• Task to complete: Report each line from the listing that the string "TensorE" appears in.
========
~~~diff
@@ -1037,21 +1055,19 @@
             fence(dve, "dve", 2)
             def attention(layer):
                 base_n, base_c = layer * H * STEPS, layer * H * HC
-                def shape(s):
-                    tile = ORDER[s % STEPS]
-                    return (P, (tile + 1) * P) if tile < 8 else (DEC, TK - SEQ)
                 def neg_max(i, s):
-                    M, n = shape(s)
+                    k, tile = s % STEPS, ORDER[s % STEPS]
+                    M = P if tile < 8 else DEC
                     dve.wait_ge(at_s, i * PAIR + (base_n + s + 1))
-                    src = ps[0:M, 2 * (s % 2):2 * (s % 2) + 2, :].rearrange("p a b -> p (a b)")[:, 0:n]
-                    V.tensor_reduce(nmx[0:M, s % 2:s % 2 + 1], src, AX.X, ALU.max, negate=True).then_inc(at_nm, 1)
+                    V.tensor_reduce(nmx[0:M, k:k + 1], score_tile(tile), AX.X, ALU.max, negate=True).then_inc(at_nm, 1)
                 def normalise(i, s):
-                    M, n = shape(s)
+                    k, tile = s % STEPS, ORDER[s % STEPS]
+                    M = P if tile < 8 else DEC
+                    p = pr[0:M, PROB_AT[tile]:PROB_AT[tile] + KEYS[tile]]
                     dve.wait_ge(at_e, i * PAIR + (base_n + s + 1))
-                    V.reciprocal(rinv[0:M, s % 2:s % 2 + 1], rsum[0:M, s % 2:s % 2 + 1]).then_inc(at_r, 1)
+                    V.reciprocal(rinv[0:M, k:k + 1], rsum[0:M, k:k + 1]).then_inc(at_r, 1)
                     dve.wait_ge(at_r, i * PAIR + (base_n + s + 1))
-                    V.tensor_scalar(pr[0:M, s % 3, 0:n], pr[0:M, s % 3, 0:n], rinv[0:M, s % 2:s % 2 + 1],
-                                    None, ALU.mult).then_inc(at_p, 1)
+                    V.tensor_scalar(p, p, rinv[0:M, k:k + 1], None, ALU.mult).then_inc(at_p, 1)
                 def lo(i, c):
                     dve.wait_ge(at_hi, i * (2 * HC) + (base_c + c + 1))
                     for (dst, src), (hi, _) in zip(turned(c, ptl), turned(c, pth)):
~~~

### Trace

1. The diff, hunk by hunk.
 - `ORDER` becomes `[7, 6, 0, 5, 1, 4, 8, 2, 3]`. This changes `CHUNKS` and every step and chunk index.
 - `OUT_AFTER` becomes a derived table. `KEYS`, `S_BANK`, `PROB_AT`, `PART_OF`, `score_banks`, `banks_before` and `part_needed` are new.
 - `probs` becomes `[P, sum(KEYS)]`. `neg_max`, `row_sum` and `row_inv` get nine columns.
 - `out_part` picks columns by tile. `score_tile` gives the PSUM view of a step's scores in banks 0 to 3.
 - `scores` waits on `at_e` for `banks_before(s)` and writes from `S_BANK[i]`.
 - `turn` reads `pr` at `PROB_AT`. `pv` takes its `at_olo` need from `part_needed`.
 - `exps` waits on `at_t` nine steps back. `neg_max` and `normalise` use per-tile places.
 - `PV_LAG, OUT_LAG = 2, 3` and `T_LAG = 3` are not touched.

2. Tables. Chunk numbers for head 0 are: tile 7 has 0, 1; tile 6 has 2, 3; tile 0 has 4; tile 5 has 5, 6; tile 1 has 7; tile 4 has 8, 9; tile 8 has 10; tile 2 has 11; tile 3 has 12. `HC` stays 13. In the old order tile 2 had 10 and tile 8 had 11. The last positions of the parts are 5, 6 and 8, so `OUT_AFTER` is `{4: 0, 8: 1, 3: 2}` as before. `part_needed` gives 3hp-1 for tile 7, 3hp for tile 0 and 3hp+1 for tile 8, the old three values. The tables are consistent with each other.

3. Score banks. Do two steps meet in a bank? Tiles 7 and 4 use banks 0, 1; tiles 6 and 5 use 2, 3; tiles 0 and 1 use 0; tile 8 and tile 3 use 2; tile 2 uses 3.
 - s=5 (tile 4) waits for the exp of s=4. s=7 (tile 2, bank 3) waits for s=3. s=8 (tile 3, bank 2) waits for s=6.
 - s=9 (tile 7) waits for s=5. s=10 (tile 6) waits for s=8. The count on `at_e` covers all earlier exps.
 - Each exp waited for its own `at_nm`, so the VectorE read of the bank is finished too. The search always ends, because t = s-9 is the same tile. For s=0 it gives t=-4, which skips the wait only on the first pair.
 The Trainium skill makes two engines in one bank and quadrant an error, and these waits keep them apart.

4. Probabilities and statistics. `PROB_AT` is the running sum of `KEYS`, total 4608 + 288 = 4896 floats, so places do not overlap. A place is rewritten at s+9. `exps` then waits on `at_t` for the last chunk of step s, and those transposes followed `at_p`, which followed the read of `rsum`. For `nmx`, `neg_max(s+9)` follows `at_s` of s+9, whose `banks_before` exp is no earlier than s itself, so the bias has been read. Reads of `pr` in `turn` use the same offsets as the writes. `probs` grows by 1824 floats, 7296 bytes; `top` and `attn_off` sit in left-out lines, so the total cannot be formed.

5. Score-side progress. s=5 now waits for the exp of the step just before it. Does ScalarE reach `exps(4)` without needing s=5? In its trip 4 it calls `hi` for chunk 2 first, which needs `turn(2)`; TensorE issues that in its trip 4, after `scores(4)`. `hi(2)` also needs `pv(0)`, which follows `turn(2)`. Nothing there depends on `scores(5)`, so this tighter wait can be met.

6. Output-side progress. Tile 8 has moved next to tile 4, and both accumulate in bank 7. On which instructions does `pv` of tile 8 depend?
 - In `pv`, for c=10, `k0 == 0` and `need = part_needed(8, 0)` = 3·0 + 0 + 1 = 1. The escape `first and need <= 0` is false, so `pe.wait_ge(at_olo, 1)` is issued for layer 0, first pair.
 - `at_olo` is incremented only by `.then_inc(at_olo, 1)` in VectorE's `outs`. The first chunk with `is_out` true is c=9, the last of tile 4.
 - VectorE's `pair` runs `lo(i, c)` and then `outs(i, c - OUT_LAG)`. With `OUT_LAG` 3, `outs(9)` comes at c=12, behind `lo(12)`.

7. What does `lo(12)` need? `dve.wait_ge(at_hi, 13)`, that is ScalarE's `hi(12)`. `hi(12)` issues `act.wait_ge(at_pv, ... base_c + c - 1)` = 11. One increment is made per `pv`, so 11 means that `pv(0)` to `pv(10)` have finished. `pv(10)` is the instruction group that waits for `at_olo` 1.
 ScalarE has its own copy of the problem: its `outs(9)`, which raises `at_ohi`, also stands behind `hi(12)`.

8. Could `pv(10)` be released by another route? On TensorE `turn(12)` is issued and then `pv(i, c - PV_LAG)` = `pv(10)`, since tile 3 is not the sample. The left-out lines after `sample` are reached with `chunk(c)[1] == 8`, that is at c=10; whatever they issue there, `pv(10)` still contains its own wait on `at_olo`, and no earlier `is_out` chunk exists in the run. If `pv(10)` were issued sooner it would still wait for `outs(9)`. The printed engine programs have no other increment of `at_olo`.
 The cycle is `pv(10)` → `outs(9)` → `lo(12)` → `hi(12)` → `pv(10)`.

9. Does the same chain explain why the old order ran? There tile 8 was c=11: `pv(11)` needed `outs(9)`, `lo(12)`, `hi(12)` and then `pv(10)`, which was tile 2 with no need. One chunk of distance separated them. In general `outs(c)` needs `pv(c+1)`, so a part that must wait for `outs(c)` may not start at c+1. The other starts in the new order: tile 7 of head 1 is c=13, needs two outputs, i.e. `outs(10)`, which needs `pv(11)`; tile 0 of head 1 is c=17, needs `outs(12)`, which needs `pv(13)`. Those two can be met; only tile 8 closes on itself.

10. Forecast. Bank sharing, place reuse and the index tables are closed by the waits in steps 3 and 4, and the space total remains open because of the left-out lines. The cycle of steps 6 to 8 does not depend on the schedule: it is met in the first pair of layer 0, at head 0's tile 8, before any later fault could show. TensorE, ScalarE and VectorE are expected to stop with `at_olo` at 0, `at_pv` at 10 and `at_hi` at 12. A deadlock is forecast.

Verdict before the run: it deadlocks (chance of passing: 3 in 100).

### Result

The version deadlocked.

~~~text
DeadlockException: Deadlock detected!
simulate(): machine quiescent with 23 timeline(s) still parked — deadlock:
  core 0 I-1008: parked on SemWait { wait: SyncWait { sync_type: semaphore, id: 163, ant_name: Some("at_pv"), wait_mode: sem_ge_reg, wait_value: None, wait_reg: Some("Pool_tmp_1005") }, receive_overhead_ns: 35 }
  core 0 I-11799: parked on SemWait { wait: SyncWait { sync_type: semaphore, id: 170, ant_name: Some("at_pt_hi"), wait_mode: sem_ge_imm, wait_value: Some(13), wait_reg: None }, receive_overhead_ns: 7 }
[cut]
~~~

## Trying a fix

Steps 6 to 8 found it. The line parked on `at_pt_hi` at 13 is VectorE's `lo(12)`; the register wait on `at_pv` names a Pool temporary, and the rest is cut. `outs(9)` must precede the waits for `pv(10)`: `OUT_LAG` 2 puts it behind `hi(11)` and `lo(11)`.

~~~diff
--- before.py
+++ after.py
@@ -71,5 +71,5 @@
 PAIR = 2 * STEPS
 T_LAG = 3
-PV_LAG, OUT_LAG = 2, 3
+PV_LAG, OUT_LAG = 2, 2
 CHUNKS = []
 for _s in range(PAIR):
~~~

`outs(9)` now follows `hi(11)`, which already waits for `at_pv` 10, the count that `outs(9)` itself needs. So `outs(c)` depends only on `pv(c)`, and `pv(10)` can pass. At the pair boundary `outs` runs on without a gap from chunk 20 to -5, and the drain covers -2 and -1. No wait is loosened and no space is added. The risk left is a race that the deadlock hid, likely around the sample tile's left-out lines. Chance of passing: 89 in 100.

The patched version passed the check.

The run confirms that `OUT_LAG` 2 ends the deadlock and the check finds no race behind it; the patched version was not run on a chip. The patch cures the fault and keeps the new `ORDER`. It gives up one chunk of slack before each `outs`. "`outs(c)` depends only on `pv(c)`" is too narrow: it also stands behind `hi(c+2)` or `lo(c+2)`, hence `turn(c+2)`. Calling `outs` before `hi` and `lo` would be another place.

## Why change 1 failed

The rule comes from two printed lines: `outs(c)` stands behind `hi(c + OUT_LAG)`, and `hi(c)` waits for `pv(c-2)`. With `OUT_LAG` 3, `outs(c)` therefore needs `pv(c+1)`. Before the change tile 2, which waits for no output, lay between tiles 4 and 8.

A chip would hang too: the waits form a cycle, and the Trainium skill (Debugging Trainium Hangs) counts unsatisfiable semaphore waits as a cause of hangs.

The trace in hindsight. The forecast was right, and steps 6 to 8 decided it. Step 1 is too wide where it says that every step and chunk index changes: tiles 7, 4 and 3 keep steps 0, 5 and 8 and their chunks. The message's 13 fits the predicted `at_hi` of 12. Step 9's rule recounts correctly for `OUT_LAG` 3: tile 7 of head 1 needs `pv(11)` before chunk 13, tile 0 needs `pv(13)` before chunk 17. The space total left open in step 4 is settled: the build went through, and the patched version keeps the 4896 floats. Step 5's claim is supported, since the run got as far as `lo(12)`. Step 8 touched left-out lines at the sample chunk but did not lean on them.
========
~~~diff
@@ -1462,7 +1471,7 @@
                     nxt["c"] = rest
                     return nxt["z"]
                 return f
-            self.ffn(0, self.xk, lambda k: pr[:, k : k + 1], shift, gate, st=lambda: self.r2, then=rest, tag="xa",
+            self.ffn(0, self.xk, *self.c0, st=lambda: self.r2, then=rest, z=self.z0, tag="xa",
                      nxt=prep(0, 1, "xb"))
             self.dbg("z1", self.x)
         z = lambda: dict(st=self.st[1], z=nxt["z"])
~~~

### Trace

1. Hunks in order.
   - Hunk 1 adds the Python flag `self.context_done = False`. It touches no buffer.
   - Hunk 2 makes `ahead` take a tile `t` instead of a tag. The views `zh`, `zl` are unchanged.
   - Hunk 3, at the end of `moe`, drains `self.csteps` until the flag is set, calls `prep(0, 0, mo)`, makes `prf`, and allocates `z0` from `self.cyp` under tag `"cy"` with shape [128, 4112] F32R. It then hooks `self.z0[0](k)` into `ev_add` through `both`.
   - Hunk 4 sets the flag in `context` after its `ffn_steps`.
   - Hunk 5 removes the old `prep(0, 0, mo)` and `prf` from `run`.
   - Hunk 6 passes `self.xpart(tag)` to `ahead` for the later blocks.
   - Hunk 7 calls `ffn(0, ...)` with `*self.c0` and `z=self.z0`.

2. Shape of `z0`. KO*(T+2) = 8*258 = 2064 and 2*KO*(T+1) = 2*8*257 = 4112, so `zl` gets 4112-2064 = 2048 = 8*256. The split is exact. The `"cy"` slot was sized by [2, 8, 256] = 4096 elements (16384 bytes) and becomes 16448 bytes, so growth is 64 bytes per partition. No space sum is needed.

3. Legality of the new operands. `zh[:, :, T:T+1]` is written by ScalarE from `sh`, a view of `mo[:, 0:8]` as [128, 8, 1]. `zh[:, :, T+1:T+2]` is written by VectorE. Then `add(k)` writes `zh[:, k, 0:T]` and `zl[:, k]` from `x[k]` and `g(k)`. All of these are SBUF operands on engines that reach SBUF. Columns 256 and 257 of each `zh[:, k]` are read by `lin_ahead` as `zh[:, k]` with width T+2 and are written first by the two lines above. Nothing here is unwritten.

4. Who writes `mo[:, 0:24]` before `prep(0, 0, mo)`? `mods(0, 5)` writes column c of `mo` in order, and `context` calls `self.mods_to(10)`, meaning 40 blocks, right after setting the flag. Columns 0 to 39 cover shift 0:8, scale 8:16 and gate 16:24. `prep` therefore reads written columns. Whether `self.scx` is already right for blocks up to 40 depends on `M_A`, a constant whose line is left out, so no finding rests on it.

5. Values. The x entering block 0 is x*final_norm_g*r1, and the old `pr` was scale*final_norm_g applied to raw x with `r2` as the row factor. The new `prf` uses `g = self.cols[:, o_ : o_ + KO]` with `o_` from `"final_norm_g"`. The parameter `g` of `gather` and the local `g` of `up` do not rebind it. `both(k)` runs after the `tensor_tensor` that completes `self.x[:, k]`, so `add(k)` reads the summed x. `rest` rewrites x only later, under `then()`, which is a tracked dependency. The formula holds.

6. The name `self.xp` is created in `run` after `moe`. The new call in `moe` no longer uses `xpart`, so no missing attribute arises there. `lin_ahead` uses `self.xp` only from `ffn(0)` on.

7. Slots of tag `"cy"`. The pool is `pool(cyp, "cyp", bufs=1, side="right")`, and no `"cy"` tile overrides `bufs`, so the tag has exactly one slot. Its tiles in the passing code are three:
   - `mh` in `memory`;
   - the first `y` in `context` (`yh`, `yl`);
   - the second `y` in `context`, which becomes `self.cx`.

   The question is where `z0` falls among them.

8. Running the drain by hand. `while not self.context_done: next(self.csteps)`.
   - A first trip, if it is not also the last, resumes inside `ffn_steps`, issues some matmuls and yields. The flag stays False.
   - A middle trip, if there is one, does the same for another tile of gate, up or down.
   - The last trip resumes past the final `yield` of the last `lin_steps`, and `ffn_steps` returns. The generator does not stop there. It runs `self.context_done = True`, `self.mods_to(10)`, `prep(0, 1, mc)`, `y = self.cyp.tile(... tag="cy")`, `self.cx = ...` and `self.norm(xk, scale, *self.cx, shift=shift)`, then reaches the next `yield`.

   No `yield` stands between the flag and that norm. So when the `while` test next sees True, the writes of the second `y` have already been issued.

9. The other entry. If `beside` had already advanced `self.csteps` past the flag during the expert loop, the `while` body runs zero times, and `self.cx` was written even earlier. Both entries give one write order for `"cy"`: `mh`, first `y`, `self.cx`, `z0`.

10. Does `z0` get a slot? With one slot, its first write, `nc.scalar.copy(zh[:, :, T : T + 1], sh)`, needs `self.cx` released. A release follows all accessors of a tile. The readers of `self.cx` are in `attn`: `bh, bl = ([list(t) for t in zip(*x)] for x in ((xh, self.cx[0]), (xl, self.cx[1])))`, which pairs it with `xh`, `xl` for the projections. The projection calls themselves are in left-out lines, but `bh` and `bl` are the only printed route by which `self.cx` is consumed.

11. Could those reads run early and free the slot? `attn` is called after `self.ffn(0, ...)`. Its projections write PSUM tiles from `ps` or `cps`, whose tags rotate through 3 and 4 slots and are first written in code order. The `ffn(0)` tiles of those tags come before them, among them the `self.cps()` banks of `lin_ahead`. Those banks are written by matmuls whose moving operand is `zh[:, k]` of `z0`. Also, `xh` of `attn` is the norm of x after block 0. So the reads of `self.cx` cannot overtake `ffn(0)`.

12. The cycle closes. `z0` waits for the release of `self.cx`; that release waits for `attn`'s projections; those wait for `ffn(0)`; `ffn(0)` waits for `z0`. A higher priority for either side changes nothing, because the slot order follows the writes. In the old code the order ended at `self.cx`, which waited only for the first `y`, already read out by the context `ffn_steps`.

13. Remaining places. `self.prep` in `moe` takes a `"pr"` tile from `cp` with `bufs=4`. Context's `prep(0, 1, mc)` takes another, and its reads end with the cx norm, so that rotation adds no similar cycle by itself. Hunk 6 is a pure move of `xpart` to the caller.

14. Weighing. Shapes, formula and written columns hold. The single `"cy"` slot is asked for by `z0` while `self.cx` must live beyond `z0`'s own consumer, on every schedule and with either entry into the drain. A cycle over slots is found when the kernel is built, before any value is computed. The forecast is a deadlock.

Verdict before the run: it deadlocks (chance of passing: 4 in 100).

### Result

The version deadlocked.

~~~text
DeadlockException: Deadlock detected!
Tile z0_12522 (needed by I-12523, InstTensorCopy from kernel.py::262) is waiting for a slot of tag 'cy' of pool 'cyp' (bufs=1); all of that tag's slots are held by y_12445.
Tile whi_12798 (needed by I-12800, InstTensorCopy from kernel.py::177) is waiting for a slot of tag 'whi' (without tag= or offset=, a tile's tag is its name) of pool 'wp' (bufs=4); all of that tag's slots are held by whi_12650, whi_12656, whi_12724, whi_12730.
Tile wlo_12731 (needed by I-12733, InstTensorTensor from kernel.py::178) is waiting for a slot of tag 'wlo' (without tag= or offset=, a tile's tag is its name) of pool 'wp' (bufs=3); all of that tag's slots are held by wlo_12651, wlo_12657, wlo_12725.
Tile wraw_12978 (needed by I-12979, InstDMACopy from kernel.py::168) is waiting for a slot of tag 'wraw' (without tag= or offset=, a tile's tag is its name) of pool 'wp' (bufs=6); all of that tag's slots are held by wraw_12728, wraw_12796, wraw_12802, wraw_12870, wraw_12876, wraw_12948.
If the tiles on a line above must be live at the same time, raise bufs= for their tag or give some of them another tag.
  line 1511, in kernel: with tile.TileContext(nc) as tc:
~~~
========
• Answer area:
5. Score-side progress. s=5 now waits for the exp of the step just before it. Does ScalarE reach `exps(4)` without needing s=5? In its trip 4 it calls `hi` for chunk 2 first, which needs `turn(2)`; TensorE issues that in its trip 4, after `scores(4)`. `hi(2)` also needs `pv(0)`, which follows `turn(2)`. Nothing there depends on `scores(5)`, so this tighter wait can be met.
8. Could `pv(10)` be released by another route? On TensorE `turn(12)` is issued and then `pv(i, c - PV_LAG)` = `pv(10)`, since tile 3 is not the sample. The left-out lines after `sample` are reached with `chunk(c)[1] == 8`, that is at c=10; whatever they issue there, `pv(10)` still contains its own wait on `at_olo`, and no earlier `is_out` chunk exists in the run. If `pv(10)` were issued sooner it would still wait for `outs(9)`. The printed engine programs have no other increment of `at_olo`.
10. Forecast. Bank sharing, place reuse and the index tables are closed by the waits in steps 3 and 4, and the space total remains open because of the left-out lines. The cycle of steps 6 to 8 does not depend on the schedule: it is met in the first pair of layer 0, at head 0's tile 8, before any later fault could show. TensorE, ScalarE and VectorE are expected to stop with `at_olo` at 0, `at_pv` at 10 and `at_hi` at 12. A deadlock is forecast.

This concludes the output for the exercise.